YOUR GOAL: Lines to restate from the data below: from the one containing "7. Does moving" to the one containing "8. Counts with", both included. Give them again exactly, and only them.

========

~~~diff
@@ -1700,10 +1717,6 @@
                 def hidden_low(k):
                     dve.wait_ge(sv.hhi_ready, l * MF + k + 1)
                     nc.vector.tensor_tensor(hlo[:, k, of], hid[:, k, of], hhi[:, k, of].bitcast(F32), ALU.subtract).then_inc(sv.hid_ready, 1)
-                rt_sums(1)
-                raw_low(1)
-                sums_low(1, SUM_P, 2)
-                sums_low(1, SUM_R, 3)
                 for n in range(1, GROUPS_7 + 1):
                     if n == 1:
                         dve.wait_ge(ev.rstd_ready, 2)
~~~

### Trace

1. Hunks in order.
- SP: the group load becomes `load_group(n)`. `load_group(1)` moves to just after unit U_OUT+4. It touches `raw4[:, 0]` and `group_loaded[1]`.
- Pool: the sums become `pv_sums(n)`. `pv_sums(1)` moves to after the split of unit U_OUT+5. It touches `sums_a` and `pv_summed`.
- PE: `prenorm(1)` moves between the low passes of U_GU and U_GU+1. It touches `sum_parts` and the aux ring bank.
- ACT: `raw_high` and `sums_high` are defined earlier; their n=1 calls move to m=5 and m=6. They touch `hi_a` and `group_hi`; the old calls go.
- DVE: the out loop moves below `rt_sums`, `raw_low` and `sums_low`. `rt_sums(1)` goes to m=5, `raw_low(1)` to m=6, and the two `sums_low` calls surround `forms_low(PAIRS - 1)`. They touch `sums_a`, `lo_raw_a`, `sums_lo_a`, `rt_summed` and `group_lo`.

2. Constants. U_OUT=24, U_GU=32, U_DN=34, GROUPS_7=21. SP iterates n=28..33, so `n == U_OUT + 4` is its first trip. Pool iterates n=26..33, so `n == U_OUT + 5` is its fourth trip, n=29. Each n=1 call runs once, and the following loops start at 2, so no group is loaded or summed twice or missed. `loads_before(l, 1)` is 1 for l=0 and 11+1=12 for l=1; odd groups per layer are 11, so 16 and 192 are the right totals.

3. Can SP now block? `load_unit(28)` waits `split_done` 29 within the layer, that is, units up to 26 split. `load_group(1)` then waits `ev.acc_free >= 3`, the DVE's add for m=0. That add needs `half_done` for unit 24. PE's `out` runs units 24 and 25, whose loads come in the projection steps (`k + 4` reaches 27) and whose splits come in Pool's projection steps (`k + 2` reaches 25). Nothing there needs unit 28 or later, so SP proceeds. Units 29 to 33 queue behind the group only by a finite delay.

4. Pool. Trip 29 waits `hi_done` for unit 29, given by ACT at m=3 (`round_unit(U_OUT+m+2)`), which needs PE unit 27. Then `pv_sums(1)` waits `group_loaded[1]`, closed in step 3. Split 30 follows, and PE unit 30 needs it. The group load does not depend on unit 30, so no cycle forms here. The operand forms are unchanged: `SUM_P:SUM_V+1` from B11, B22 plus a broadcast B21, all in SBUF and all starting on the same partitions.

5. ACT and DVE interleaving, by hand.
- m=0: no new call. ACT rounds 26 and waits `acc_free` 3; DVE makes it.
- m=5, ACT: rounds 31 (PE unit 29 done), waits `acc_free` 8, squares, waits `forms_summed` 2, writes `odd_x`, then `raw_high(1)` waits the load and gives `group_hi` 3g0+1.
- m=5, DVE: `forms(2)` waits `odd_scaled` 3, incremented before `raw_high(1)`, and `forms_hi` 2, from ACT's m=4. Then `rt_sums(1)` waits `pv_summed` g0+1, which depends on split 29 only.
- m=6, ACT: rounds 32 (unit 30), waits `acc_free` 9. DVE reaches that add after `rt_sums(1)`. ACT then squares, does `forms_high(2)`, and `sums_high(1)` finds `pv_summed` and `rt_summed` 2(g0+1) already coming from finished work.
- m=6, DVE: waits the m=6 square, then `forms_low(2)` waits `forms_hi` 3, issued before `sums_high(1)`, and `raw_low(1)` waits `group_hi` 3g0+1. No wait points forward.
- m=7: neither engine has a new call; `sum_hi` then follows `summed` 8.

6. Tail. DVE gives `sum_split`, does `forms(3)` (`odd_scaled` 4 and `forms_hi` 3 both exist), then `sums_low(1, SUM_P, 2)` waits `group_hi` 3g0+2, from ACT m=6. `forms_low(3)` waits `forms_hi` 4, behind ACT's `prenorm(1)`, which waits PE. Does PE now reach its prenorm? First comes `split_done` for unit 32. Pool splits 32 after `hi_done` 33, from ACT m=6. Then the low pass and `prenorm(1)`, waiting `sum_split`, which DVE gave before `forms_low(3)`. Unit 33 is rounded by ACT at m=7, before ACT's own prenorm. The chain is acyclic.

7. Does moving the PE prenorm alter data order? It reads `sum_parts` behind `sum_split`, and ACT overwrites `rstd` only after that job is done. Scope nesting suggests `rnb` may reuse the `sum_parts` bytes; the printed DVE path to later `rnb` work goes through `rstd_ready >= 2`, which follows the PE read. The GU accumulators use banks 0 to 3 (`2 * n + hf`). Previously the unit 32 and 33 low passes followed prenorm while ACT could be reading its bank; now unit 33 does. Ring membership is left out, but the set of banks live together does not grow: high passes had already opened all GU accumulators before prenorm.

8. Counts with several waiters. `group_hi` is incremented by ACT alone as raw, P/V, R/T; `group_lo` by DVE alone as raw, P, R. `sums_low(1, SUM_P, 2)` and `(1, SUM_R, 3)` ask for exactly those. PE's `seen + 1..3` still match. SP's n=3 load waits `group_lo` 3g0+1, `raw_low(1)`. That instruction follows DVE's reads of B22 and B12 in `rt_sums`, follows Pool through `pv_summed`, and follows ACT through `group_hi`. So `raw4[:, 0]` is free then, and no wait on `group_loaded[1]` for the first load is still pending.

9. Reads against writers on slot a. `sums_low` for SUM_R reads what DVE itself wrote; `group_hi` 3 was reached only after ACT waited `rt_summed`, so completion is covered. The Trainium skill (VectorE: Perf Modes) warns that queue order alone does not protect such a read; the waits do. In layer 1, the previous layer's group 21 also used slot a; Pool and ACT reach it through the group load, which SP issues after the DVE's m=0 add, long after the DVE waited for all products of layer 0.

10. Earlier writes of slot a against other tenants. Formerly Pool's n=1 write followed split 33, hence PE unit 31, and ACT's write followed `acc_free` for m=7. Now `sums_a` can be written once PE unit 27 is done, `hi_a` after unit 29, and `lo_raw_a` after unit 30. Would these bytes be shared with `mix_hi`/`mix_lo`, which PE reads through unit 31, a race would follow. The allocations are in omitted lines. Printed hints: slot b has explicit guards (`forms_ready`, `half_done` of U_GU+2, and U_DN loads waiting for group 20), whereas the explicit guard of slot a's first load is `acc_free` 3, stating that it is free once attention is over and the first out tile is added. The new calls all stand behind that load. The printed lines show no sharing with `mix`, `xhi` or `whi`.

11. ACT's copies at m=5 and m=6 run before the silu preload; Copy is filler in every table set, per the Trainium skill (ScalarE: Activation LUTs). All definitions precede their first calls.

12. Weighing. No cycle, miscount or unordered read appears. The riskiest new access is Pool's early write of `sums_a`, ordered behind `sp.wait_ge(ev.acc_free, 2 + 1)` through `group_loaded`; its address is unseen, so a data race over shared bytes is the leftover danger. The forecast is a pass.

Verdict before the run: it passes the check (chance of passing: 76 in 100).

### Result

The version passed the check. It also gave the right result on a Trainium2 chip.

========

RESULT OF THE TASK:
7. Does moving the PE prenorm alter data order? It reads `sum_parts` behind `sum_split`, and ACT overwrites `rstd` only after that job is done. Scope nesting suggests `rnb` may reuse the `sum_parts` bytes; the printed DVE path to later `rnb` work goes through `rstd_ready >= 2`, which follows the PE read. The GU accumulators use banks 0 to 3 (`2 * n + hf`). Previously the unit 32 and 33 low passes followed prenorm while ACT could be reading its bank; now unit 33 does. Ring membership is left out, but the set of banks live together does not grow: high passes had already opened all GU accumulators before prenorm.

8. Counts with several waiters. `group_hi` is incremented by ACT alone as raw, P/V, R/T; `group_lo` by DVE alone as raw, P, R. `sums_low(1, SUM_P, 2)` and `(1, SUM_R, 3)` ask for exactly those. PE's `seen + 1..3` still match. SP's n=3 load waits `group_lo` 3g0+1, `raw_low(1)`. That instruction follows DVE's reads of B22 and B12 in `rt_sums`, follows Pool through `pv_summed`, and follows ACT through `group_hi`. So `raw4[:, 0]` is free then, and no wait on `group_loaded[1]` for the first load is still pending.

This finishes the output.